Work order:
What you return must be the lines of the data that hold the word "dict".
═════ Supplied data
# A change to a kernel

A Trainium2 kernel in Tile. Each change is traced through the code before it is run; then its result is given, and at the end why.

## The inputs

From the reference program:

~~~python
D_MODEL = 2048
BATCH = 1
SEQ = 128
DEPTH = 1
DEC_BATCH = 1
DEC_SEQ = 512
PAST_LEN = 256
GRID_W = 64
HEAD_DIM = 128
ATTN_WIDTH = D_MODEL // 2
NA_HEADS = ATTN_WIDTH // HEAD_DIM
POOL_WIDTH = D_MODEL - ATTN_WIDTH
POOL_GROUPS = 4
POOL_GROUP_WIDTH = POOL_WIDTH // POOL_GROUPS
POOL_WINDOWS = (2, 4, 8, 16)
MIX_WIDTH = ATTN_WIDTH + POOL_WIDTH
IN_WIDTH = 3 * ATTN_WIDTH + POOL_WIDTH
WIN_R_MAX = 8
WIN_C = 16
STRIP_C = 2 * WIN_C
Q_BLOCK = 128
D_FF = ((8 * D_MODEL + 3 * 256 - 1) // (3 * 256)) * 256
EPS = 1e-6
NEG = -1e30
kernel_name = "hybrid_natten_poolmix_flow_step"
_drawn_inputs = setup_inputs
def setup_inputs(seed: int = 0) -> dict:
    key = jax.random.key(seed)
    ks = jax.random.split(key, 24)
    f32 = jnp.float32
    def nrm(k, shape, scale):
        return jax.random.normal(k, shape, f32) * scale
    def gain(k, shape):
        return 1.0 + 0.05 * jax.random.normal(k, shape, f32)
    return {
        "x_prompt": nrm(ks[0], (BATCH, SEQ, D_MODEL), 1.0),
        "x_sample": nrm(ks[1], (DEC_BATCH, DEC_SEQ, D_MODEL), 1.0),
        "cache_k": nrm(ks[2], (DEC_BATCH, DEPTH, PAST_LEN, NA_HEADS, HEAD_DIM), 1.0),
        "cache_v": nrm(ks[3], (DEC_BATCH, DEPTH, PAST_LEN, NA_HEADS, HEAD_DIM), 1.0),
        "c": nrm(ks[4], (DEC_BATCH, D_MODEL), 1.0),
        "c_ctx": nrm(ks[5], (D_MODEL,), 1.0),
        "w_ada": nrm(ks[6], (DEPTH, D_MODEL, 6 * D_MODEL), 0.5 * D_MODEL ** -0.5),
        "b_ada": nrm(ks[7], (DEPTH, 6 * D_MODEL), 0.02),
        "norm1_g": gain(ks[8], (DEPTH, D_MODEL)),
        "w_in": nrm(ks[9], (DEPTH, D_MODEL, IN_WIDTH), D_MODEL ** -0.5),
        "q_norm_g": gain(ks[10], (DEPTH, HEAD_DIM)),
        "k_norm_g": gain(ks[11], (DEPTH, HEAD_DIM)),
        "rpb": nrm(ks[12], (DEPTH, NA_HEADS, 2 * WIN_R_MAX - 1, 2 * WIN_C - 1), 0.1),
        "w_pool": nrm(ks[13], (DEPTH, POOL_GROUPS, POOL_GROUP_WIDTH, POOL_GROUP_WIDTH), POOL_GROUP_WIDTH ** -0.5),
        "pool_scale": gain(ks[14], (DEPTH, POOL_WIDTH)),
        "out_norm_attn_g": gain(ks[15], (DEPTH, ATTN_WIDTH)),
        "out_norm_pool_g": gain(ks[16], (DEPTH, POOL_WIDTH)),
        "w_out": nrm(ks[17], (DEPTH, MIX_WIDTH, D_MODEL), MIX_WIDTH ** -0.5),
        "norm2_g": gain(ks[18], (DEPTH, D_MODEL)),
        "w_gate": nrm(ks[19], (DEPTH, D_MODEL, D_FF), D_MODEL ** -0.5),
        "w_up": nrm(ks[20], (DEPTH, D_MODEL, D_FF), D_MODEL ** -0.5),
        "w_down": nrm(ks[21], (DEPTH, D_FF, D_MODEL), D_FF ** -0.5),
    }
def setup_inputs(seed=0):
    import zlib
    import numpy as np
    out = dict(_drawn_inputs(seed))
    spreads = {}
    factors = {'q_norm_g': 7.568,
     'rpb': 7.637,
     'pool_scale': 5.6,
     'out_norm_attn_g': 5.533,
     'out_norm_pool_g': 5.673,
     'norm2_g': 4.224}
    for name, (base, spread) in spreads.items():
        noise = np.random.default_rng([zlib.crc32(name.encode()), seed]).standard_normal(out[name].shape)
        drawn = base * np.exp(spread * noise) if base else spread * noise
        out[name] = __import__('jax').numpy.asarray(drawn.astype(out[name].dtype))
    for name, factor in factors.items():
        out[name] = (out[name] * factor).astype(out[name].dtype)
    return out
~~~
══════════
Expected output:
def setup_inputs(seed: int = 0) -> dict:
    out = dict(_drawn_inputs(seed))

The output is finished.